[WHAT TO DO]
The records should be restated exactly from their first line through the line with "load_256(sp, u, u" in it.

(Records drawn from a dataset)

════════

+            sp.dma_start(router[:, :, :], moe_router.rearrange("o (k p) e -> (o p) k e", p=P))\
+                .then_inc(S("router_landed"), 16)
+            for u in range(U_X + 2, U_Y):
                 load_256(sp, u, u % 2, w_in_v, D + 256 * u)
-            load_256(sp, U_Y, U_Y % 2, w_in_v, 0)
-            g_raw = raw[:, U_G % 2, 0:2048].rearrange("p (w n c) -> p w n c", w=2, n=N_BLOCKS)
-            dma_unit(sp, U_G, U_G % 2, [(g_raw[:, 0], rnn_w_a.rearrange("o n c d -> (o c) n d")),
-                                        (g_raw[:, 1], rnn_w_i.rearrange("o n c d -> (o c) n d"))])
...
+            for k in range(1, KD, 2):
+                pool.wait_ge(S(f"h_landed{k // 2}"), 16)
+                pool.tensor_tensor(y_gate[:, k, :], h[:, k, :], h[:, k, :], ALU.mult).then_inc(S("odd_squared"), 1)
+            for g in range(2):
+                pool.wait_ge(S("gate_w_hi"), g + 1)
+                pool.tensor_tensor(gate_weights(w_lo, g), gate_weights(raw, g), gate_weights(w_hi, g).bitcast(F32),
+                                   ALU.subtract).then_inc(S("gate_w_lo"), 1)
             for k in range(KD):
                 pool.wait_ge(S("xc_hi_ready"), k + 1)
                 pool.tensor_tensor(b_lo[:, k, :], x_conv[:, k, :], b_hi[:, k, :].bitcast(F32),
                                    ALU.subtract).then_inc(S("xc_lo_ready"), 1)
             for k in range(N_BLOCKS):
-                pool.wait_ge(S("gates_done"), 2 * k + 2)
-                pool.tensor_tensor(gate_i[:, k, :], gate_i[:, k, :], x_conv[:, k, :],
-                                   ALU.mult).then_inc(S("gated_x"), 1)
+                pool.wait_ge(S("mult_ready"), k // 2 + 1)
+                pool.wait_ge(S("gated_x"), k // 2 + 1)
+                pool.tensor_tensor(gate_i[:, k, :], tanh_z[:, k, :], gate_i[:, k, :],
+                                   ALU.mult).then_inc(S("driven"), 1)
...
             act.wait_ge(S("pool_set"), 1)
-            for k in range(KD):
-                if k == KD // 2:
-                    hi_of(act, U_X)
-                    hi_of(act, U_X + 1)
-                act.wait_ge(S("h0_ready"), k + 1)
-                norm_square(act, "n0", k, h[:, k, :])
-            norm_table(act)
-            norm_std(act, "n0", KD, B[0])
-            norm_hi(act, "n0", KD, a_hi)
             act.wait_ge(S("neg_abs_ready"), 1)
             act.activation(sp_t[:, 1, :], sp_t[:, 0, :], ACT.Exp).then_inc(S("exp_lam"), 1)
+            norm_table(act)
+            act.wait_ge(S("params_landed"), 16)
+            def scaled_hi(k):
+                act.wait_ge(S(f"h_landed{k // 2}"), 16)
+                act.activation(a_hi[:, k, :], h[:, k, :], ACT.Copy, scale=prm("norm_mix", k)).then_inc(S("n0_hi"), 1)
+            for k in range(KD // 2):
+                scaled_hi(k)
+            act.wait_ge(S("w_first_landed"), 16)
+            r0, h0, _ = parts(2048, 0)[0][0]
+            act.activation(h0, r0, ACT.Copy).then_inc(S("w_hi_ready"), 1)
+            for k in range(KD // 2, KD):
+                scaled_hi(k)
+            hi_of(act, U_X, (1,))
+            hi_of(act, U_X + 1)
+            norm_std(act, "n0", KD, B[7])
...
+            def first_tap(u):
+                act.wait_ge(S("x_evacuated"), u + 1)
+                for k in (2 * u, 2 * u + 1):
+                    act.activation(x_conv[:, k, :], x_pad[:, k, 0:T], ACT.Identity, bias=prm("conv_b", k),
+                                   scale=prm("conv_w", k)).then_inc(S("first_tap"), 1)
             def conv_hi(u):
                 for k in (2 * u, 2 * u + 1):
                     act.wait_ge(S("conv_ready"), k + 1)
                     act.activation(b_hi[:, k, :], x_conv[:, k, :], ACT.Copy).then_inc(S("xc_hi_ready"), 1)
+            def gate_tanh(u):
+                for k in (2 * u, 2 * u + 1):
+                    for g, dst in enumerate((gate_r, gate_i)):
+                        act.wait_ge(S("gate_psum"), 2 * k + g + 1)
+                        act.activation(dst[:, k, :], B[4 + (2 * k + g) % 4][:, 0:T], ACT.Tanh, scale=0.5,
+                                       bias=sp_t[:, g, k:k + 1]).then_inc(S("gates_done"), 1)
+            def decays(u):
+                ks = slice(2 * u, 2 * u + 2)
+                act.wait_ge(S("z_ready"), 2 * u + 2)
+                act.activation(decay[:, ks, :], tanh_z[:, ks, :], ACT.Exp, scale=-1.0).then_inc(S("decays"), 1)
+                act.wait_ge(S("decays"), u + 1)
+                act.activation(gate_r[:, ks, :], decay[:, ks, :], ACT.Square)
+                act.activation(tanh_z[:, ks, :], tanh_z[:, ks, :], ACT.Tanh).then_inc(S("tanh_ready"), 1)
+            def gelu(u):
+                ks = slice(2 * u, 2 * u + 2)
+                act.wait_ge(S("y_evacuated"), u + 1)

════════

[EXERCISE OUTPUT]
+            sp.dma_start(router[:, :, :], moe_router.rearrange("o (k p) e -> (o p) k e", p=P))\
+                .then_inc(S("router_landed"), 16)
+            for u in range(U_X + 2, U_Y):
                 load_256(sp, u, u % 2, w_in_v, D + 256 * u)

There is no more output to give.